[RECORDED INFORMATION]

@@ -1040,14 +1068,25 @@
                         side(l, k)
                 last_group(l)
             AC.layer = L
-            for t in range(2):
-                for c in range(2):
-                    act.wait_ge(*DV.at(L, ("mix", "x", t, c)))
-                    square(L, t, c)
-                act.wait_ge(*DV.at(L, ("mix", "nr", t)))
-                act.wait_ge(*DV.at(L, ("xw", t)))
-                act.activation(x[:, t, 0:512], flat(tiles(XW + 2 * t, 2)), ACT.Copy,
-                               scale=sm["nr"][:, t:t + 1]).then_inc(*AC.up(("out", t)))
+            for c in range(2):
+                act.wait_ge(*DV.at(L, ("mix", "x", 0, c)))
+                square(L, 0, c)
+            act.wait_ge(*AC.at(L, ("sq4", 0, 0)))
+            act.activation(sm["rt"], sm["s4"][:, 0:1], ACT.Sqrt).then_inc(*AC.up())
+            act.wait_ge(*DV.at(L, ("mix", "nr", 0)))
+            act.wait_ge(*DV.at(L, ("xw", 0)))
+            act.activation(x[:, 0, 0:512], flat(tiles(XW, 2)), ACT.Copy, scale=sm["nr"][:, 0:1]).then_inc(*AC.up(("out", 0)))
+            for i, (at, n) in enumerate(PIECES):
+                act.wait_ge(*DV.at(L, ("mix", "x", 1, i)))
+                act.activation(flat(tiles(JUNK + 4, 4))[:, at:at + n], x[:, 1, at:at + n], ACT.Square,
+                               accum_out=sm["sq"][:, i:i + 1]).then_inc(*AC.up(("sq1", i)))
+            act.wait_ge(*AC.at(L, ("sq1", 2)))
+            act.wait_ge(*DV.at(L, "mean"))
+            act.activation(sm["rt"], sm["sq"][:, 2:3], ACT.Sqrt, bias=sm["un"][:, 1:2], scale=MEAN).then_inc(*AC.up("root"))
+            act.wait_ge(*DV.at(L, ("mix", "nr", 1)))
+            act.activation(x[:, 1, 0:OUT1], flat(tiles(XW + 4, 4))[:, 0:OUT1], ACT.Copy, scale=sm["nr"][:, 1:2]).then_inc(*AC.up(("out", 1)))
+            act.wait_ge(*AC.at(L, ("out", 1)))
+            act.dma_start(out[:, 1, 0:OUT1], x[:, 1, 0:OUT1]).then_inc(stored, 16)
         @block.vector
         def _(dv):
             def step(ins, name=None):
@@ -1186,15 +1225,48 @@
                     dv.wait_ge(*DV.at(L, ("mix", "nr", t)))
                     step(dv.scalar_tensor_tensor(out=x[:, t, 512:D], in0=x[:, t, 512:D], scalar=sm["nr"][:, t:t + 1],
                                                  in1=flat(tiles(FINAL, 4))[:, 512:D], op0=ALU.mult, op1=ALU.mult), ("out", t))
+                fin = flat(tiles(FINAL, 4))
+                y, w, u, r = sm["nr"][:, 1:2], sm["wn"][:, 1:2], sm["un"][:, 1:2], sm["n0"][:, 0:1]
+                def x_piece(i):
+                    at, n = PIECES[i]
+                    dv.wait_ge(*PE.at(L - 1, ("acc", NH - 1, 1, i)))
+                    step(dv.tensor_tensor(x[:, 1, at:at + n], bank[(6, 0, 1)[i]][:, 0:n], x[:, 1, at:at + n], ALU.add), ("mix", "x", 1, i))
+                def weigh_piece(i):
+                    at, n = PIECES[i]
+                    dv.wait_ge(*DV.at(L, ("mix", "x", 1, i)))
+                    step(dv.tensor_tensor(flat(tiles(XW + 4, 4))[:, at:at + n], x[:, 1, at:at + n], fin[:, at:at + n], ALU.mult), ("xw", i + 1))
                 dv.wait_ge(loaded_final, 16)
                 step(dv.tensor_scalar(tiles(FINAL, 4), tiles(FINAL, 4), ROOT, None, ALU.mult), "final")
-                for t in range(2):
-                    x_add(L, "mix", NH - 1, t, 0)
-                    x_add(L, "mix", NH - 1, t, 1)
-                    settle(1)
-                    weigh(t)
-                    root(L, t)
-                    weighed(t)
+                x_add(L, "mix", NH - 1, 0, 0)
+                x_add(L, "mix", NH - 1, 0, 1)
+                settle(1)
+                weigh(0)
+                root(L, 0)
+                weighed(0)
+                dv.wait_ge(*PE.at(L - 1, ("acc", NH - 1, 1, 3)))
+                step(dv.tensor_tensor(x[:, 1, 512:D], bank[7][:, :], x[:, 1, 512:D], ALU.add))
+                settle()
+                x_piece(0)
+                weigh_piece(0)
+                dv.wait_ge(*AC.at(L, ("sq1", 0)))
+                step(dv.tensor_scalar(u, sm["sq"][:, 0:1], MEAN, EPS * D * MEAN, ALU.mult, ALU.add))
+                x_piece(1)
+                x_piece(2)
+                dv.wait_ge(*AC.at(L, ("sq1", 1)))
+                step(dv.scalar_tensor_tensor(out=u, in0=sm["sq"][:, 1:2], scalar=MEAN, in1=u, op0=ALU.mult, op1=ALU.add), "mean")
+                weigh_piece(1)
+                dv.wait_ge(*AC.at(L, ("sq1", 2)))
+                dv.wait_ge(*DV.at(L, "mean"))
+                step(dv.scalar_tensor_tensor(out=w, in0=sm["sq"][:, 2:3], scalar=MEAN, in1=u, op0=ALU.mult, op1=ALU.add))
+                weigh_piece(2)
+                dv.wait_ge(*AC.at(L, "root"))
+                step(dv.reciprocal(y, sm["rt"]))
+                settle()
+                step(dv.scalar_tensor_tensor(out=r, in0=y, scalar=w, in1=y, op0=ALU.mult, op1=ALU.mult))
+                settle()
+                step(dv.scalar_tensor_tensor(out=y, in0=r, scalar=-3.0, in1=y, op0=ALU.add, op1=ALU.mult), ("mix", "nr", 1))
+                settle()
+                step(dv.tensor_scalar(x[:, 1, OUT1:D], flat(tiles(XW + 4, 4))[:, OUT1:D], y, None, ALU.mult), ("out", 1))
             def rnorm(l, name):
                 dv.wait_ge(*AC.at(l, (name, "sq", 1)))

[/RECORDED INFORMATION]

Every line of the data that includes the word "name" should be copied.

### ANSWER BELOW
             def step(ins, name=None):
             def rnorm(l, name):
                 dv.wait_ge(*AC.at(l, (name, "sq", 1)))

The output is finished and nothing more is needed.